Look for the word "xcount" in the records, and copy each line where it appears.

(Extracted data entries)
----------------

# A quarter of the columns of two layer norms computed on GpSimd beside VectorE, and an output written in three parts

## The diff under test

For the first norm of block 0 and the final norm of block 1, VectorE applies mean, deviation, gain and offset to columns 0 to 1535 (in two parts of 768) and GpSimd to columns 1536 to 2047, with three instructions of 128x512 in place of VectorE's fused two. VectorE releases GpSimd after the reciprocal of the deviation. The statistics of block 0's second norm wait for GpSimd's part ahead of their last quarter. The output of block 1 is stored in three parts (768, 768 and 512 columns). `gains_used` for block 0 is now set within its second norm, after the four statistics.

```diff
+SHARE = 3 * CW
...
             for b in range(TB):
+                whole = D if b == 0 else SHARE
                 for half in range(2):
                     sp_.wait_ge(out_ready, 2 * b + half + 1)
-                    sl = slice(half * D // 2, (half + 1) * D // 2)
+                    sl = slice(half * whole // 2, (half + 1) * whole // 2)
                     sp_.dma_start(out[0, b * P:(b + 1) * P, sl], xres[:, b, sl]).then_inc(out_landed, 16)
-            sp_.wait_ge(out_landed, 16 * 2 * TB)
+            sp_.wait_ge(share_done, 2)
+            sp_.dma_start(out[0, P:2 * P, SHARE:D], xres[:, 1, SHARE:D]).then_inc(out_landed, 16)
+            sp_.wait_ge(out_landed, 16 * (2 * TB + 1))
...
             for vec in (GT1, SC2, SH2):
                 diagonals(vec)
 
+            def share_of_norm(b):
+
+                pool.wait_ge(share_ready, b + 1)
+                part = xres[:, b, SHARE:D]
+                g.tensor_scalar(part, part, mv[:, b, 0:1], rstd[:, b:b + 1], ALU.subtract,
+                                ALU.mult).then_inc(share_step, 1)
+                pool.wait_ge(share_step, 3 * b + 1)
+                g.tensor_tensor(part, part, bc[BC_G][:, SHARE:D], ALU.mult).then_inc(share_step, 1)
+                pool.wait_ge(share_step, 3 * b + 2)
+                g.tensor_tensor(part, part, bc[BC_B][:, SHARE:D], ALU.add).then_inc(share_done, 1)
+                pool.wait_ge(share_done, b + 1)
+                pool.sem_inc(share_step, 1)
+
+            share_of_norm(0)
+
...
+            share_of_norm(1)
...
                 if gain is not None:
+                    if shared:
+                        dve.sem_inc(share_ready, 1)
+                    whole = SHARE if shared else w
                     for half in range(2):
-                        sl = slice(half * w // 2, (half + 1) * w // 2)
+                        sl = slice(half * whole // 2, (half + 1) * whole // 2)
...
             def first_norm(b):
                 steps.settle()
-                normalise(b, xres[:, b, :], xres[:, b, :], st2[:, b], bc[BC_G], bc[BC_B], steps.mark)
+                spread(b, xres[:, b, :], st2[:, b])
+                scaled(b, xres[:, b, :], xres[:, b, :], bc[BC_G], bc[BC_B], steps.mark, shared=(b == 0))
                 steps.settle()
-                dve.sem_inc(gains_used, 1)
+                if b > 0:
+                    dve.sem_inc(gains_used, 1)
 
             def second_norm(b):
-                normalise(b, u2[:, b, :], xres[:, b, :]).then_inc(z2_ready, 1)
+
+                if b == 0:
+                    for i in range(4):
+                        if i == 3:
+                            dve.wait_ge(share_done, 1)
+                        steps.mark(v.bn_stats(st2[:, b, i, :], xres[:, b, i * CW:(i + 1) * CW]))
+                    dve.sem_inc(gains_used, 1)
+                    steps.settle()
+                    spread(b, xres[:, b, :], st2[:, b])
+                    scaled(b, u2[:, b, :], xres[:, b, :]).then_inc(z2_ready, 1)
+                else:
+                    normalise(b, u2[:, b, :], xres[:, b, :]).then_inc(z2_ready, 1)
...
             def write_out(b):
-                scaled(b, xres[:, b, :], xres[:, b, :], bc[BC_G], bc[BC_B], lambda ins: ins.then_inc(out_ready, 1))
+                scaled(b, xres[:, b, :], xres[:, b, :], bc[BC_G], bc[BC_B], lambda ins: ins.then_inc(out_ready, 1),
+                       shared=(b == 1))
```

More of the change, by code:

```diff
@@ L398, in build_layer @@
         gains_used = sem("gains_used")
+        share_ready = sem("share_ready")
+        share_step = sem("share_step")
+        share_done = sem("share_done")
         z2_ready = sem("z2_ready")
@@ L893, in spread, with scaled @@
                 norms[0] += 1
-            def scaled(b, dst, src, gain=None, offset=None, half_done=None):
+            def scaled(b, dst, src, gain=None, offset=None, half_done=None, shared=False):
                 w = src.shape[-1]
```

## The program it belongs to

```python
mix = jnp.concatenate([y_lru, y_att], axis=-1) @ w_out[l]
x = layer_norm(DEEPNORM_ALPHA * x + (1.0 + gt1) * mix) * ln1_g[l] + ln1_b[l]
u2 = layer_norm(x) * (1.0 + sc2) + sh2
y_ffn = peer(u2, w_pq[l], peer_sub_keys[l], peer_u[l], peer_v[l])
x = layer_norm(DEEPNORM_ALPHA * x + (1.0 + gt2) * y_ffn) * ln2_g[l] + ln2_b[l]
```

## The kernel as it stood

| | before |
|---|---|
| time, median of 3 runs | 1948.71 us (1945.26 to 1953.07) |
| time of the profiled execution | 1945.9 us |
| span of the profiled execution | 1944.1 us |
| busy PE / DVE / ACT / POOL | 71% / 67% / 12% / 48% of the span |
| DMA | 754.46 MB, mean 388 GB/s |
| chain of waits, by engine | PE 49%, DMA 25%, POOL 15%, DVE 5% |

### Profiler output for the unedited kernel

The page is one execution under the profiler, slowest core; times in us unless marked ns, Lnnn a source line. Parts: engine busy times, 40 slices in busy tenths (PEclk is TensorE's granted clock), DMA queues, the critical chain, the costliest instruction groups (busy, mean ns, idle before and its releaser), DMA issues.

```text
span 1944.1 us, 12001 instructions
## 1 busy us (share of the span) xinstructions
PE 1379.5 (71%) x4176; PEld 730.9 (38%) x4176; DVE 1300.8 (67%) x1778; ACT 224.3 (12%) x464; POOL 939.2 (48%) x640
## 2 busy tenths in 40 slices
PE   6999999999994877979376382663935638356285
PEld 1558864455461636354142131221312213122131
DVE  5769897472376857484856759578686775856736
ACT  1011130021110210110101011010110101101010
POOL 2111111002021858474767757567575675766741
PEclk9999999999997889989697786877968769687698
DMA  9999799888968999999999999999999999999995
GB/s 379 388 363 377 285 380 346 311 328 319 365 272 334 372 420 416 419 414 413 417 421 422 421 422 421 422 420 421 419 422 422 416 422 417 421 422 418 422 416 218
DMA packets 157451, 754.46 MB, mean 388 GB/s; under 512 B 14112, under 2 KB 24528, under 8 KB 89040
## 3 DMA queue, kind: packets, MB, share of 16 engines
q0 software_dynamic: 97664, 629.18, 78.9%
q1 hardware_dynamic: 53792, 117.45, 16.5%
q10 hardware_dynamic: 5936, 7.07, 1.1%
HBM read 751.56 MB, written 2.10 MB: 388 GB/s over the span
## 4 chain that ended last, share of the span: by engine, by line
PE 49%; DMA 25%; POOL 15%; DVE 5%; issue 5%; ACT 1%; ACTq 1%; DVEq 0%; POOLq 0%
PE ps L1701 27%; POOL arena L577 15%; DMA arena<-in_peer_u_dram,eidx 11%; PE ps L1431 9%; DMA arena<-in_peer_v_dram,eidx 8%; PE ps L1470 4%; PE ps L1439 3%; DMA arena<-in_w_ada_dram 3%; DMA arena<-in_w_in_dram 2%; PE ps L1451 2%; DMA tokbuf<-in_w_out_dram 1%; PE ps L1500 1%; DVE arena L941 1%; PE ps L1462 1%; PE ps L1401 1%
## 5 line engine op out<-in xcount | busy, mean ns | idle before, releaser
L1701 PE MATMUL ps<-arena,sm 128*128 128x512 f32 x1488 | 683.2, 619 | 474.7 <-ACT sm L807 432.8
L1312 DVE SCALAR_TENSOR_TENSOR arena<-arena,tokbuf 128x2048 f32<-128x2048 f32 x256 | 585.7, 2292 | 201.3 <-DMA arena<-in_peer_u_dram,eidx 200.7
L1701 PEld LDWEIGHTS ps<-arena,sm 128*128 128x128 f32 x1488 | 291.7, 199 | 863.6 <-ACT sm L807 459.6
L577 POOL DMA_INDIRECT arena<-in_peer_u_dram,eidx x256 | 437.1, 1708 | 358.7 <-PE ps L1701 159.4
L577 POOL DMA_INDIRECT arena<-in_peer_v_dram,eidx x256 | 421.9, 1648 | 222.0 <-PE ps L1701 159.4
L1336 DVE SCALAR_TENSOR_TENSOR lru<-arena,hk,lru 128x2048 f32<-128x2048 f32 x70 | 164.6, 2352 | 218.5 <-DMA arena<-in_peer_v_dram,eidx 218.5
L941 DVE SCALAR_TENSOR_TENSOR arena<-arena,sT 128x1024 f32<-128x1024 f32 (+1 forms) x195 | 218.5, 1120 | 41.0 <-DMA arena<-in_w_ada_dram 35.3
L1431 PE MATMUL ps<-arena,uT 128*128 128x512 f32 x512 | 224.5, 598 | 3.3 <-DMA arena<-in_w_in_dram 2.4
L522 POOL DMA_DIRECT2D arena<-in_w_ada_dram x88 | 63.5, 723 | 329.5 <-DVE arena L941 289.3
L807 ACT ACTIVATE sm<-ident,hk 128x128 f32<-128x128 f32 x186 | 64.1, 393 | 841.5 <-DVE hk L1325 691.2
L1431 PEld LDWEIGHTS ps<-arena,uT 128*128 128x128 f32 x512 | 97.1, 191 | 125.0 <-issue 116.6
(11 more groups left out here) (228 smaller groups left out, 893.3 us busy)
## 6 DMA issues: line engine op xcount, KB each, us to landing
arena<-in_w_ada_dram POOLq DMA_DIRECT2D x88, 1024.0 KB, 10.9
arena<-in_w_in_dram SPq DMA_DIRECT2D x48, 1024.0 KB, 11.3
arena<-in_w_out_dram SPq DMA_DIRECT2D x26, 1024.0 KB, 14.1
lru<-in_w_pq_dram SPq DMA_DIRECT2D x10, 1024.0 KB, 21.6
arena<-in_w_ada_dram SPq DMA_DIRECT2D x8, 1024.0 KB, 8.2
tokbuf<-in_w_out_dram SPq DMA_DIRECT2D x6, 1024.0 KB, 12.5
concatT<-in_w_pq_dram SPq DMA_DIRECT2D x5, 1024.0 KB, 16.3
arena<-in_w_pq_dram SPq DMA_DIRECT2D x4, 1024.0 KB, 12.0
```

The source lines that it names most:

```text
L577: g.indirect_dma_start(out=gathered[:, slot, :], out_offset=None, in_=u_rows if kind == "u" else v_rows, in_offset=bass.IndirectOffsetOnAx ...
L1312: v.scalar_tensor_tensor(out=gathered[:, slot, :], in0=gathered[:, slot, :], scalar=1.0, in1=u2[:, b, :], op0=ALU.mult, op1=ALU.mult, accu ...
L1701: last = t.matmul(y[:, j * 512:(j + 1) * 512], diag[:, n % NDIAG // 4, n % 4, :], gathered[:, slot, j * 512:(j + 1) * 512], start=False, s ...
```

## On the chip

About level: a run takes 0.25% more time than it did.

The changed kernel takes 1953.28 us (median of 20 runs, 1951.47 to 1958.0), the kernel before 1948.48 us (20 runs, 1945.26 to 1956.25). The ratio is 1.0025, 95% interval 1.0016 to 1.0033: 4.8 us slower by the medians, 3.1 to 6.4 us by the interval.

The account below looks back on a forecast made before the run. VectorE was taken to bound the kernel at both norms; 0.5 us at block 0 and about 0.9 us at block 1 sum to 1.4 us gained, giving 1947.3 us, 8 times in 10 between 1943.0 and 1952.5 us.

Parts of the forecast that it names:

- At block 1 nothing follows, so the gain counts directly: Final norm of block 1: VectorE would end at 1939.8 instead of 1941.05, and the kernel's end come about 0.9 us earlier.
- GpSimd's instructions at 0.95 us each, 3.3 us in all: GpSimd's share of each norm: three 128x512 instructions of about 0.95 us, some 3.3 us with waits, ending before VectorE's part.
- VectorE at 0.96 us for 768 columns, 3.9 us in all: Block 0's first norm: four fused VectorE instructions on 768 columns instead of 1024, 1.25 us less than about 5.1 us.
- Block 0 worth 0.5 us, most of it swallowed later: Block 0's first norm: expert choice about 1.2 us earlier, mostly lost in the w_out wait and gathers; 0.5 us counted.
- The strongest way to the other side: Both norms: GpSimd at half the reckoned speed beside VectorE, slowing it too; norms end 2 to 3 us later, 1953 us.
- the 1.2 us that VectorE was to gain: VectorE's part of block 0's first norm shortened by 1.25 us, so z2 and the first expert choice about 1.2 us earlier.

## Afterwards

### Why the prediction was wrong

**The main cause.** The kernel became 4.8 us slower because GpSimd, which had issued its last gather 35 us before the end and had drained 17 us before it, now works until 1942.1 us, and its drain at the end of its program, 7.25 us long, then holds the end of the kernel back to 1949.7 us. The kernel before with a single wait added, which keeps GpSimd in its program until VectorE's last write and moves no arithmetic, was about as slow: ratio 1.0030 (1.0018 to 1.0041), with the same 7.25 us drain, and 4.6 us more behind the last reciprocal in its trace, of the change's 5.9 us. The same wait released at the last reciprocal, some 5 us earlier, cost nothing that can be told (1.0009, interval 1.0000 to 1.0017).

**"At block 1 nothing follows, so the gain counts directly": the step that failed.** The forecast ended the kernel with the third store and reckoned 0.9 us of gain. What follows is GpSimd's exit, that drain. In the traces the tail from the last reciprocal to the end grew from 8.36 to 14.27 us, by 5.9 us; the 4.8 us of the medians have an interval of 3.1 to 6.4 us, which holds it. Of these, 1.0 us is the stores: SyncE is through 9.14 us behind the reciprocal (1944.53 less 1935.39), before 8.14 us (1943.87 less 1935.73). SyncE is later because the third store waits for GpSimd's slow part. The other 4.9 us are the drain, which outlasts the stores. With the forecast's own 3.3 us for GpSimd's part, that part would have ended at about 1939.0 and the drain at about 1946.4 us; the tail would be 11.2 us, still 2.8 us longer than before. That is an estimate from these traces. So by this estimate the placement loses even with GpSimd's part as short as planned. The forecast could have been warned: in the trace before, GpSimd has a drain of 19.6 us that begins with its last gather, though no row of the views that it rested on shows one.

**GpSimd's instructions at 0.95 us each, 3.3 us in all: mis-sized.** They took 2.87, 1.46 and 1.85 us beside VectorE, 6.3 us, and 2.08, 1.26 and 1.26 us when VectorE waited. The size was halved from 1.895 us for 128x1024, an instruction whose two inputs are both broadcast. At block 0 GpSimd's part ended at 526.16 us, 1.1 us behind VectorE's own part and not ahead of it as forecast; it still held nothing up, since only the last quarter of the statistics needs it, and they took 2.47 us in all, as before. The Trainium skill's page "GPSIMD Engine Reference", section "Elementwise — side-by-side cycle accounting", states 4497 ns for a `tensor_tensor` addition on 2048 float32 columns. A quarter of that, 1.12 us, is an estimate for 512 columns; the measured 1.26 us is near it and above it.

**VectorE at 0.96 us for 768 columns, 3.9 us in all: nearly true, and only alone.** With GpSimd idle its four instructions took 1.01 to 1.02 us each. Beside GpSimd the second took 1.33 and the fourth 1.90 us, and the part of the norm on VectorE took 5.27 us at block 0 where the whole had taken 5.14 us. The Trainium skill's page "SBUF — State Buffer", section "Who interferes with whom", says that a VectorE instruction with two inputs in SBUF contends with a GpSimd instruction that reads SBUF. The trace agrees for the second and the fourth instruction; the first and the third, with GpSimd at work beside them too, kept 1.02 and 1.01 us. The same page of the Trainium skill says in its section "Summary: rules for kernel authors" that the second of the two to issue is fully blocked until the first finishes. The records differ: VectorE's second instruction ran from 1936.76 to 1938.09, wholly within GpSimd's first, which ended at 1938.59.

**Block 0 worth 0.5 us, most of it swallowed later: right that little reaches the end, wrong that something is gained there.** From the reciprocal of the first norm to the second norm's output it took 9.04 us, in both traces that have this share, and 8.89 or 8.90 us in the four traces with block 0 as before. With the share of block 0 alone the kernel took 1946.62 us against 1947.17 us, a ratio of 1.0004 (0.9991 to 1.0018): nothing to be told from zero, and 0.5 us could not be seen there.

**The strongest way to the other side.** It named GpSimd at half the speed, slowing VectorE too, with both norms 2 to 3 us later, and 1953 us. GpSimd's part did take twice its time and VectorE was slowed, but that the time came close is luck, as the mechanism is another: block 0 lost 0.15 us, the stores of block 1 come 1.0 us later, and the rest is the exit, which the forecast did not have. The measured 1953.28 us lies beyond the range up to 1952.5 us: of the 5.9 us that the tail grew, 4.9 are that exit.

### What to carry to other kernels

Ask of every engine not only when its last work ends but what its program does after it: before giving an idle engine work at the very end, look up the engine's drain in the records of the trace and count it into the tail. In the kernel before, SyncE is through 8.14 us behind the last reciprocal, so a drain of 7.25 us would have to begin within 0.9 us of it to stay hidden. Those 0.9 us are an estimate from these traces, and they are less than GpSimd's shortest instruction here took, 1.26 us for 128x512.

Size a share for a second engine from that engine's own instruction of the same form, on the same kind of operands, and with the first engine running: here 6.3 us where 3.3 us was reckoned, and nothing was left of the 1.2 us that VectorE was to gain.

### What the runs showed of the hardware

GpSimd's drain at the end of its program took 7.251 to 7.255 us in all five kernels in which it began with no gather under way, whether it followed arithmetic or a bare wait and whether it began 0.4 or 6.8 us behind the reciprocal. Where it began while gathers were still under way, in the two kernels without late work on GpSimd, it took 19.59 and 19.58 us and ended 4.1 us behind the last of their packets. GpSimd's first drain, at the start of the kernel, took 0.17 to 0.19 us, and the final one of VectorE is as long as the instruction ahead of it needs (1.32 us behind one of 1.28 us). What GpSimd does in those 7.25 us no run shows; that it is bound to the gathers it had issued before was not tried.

----------------

Result of the exercise
## 5 line engine op out<-in xcount | busy, mean ns | idle before, releaser
## 6 DMA issues: line engine op xcount, KB each, us to landing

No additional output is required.